» **TASK TO CARRY OUT**
Copy every line that contains the string "between" from the entries below.
MATERIAL FOR THE TASK below:
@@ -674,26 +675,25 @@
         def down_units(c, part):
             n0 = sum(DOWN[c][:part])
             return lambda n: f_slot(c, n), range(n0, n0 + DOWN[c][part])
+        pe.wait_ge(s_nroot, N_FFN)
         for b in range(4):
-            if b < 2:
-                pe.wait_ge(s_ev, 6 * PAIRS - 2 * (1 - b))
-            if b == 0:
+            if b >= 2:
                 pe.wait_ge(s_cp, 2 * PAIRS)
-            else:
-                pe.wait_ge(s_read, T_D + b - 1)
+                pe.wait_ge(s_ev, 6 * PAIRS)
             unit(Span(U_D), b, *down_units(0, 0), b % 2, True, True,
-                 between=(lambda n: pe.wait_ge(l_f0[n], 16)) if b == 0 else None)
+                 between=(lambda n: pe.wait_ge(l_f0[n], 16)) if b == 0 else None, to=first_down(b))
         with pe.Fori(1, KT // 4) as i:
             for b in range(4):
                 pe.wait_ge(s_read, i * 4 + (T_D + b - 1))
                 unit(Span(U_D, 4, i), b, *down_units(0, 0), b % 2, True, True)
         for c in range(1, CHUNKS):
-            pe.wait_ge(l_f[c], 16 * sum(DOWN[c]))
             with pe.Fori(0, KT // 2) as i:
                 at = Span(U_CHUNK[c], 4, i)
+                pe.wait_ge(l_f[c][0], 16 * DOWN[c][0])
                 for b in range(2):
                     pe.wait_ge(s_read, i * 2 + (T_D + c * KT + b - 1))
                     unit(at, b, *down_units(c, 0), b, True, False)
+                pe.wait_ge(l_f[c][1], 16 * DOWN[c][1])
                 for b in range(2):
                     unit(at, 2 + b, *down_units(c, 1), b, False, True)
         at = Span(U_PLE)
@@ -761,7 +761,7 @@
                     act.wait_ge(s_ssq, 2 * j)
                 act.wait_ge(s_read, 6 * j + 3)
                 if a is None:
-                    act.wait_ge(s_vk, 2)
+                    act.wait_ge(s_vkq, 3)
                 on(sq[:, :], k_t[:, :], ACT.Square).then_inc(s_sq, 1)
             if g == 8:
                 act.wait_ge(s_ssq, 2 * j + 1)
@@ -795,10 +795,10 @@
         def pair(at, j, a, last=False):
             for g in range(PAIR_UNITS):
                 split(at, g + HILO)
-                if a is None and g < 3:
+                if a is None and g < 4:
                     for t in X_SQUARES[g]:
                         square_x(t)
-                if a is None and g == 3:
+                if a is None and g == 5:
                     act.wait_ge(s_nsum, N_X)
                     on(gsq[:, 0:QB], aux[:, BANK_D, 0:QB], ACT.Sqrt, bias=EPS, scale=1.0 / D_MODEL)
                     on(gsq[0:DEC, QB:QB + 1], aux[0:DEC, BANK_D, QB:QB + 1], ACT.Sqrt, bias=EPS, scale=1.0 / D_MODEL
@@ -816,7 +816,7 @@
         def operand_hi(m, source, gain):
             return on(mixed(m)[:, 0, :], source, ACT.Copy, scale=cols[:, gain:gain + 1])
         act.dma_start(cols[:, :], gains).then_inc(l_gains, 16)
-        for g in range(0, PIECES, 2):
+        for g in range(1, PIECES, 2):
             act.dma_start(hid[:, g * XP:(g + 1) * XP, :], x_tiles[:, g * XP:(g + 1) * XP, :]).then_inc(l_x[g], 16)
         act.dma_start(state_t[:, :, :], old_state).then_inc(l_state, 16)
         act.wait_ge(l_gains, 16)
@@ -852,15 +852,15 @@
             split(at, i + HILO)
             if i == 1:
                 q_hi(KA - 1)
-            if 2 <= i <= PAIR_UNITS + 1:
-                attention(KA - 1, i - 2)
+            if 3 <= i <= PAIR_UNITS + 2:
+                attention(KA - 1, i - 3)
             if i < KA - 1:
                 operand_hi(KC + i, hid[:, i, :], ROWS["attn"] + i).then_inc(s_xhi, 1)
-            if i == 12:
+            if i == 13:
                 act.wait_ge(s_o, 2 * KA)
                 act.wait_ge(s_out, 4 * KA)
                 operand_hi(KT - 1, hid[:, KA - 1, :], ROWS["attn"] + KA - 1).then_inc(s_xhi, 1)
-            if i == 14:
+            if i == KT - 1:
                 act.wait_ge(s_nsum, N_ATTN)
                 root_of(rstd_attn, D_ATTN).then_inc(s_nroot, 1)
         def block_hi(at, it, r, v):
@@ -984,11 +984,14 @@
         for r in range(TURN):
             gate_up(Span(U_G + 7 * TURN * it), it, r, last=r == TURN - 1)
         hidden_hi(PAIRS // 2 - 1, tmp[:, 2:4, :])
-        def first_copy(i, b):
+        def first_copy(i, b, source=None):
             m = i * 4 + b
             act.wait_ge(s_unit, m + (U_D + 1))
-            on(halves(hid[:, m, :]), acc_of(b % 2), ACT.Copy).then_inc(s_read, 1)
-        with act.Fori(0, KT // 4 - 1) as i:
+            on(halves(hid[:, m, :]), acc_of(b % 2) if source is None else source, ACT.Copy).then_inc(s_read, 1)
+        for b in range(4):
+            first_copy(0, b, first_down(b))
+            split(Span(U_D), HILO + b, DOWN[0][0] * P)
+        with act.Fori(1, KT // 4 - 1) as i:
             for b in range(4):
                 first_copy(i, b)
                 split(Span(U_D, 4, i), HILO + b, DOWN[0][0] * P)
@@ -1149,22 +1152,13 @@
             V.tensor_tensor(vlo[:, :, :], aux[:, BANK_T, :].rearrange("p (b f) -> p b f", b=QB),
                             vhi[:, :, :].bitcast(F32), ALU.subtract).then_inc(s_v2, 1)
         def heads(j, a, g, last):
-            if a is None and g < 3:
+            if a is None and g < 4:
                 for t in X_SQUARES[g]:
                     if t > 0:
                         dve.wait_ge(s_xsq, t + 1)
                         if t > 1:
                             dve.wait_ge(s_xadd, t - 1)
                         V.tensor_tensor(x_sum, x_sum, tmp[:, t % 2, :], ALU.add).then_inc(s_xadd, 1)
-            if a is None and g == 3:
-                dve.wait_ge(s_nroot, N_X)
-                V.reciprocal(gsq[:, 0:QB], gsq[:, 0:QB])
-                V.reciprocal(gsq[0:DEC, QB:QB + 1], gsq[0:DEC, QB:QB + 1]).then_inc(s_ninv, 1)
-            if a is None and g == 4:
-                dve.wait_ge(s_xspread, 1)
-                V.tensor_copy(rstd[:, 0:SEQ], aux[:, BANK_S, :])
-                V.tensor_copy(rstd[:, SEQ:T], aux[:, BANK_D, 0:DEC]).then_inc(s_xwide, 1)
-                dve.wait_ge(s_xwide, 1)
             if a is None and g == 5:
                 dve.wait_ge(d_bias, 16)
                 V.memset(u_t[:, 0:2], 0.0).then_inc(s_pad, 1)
End of MATERIAL FOR THE TASK.
» **SOLUTION BELOW**
-                 between=(lambda n: pe.wait_ge(l_f0[n], 16)) if b == 0 else None)
+                 between=(lambda n: pe.wait_ge(l_f0[n], 16)) if b == 0 else None, to=first_down(b))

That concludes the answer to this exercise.